» Your instructions
Starting at the line containing "- count 13 is half 0, t 0" and ending at the line containing "the totals agree.", print every line of the material below exactly, both ends included, and stop there.

» Supplied material
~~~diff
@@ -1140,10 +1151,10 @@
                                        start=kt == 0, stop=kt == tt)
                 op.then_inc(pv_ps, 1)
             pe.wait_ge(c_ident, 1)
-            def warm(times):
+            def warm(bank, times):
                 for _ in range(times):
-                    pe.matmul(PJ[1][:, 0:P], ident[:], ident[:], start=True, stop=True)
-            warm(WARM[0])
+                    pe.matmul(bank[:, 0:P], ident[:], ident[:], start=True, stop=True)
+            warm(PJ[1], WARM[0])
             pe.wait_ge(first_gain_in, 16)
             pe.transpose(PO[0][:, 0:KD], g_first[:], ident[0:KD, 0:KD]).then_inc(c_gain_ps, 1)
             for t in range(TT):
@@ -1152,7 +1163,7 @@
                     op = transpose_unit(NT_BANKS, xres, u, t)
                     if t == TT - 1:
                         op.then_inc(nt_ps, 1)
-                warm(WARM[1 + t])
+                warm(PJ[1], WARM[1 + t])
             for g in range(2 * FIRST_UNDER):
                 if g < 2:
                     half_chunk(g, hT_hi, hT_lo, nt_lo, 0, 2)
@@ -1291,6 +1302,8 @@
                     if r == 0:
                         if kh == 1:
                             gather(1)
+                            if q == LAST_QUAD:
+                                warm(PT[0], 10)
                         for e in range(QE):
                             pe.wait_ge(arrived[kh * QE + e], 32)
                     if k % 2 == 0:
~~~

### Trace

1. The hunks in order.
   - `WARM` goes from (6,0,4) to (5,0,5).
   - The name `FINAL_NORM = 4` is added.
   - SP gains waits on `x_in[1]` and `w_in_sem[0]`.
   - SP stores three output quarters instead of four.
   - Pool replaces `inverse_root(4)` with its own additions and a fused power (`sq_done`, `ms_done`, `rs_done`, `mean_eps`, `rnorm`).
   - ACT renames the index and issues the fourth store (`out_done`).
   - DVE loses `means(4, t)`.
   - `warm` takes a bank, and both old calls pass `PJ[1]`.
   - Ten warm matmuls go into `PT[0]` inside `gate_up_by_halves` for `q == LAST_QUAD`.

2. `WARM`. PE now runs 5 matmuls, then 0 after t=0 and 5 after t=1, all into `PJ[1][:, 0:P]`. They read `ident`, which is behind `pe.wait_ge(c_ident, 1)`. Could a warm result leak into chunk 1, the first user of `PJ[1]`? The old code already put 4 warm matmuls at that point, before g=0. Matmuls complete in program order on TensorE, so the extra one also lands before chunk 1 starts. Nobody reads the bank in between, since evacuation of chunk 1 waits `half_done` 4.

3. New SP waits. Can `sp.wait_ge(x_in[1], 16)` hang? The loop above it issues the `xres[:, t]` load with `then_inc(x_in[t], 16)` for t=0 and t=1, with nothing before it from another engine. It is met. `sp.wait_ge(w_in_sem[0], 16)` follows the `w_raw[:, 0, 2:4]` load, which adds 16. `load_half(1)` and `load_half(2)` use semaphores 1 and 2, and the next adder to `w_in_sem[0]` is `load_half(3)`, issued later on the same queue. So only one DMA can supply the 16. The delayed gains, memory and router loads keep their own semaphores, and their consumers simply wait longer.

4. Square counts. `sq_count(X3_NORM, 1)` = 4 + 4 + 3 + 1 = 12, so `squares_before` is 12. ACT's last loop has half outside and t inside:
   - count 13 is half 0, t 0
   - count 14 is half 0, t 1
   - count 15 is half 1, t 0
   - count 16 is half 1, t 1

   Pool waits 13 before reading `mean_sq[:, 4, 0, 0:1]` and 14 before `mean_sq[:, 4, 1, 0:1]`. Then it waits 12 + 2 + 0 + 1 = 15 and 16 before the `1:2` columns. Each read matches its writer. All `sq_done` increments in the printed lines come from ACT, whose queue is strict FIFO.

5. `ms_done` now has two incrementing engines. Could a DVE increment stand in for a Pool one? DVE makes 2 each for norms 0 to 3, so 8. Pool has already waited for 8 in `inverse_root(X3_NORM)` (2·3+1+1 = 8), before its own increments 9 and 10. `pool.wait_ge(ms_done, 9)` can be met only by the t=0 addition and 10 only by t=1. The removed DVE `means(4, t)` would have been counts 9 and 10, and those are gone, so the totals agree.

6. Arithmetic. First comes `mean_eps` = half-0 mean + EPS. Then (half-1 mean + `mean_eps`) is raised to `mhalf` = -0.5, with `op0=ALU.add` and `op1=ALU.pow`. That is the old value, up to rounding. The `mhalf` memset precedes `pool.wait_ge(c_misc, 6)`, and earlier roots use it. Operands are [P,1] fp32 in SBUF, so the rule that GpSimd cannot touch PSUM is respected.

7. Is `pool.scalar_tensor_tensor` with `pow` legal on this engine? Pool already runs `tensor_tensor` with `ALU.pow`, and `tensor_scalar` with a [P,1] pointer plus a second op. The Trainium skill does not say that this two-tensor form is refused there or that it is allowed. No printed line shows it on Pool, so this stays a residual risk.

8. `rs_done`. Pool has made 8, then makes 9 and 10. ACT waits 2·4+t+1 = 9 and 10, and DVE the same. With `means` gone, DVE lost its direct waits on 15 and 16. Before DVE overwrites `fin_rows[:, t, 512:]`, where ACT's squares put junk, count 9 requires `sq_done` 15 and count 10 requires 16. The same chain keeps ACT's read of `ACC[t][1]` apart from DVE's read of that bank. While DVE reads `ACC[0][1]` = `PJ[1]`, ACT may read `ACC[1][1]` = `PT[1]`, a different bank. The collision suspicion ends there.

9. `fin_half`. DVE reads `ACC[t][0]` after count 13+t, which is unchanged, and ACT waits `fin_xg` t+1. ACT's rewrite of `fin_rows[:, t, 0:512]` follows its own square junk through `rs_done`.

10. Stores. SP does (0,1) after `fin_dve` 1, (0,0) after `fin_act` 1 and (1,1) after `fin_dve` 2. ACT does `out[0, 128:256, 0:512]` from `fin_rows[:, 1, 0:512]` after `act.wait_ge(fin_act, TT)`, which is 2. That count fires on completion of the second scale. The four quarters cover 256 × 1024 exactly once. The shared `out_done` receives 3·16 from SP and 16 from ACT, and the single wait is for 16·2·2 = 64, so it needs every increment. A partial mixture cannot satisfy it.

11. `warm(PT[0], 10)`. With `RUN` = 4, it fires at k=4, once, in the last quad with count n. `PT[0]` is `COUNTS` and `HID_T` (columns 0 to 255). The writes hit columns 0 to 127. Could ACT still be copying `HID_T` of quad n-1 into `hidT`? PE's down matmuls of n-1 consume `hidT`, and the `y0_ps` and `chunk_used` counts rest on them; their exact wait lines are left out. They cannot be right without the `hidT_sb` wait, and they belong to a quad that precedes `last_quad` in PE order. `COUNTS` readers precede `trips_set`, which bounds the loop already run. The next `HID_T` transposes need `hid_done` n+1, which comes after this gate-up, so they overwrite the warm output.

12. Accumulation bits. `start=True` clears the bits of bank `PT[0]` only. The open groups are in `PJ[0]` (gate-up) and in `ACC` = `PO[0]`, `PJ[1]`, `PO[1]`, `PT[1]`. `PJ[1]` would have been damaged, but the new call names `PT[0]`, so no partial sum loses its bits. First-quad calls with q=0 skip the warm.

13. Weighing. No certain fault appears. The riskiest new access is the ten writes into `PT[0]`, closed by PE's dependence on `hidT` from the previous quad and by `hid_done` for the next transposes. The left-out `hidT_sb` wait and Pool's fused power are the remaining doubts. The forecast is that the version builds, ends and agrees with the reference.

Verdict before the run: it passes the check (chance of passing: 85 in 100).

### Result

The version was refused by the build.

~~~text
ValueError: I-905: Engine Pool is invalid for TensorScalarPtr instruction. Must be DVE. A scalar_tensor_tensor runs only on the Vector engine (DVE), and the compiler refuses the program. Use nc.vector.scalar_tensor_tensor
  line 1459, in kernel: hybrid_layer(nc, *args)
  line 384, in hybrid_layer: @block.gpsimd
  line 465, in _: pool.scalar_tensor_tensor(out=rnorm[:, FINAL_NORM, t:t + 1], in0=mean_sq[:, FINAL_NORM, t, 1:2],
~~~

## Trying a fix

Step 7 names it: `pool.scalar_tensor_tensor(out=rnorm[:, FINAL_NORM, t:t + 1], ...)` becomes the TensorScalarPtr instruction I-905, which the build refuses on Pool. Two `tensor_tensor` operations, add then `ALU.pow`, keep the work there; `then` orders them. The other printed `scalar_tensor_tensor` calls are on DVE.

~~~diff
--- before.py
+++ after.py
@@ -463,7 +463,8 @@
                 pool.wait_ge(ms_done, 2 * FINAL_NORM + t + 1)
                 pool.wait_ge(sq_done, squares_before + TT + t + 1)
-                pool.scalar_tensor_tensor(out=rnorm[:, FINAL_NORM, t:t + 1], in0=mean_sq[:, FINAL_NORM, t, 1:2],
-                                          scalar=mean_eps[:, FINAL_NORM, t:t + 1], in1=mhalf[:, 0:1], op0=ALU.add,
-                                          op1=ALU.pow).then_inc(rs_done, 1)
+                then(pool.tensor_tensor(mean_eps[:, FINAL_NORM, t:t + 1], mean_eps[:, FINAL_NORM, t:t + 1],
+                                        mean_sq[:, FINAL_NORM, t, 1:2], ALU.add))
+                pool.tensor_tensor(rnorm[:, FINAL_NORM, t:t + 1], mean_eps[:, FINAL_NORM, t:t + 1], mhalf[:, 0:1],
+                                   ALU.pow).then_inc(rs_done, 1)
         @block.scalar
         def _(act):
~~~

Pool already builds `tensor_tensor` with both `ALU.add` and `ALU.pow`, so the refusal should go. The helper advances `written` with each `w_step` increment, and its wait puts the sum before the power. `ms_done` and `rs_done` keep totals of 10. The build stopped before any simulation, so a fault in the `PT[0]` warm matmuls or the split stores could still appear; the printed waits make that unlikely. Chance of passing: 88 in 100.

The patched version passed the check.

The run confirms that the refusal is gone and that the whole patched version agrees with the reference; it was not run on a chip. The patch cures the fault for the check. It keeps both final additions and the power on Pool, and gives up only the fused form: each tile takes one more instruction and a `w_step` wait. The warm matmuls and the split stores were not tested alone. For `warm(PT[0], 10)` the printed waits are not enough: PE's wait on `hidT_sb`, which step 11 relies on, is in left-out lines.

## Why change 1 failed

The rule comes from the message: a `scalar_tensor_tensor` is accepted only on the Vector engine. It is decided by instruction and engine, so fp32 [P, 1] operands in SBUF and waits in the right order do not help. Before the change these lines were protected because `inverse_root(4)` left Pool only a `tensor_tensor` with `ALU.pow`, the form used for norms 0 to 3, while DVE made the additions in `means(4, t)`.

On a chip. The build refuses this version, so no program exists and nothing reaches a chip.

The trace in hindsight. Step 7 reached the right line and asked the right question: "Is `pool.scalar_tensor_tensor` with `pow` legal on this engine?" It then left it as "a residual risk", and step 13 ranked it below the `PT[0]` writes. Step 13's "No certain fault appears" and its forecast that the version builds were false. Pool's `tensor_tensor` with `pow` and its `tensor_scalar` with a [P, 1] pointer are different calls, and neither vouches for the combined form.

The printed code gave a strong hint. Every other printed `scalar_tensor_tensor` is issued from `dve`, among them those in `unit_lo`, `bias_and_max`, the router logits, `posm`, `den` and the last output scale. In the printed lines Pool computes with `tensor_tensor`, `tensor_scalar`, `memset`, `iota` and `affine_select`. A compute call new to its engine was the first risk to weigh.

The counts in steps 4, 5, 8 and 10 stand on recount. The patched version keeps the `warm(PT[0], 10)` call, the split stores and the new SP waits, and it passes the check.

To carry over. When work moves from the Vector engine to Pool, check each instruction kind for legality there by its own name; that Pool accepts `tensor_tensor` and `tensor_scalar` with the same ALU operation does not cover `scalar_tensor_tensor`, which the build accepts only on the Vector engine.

» Task output
   - count 13 is half 0, t 0
   - count 14 is half 0, t 1
   - count 15 is half 1, t 0
   - count 16 is half 1, t 1

   Pool waits 13 before reading `mean_sq[:, 4, 0, 0:1]` and 14 before `mean_sq[:, 4, 1, 0:1]`. Then it waits 12 + 2 + 0 + 1 = 15 and 16 before the `1:2` columns. Each read matches its writer. All `sq_done` increments in the printed lines come from ACT, whose queue is strict FIFO.

5. `ms_done` now has two incrementing engines. Could a DVE increment stand in for a Pool one? DVE makes 2 each for norms 0 to 3, so 8. Pool has already waited for 8 in `inverse_root(X3_NORM)` (2·3+1+1 = 8), before its own increments 9 and 10. `pool.wait_ge(ms_done, 9)` can be met only by the t=0 addition and 10 only by t=1. The removed DVE `means(4, t)` would have been counts 9 and 10, and those are gone, so the totals agree.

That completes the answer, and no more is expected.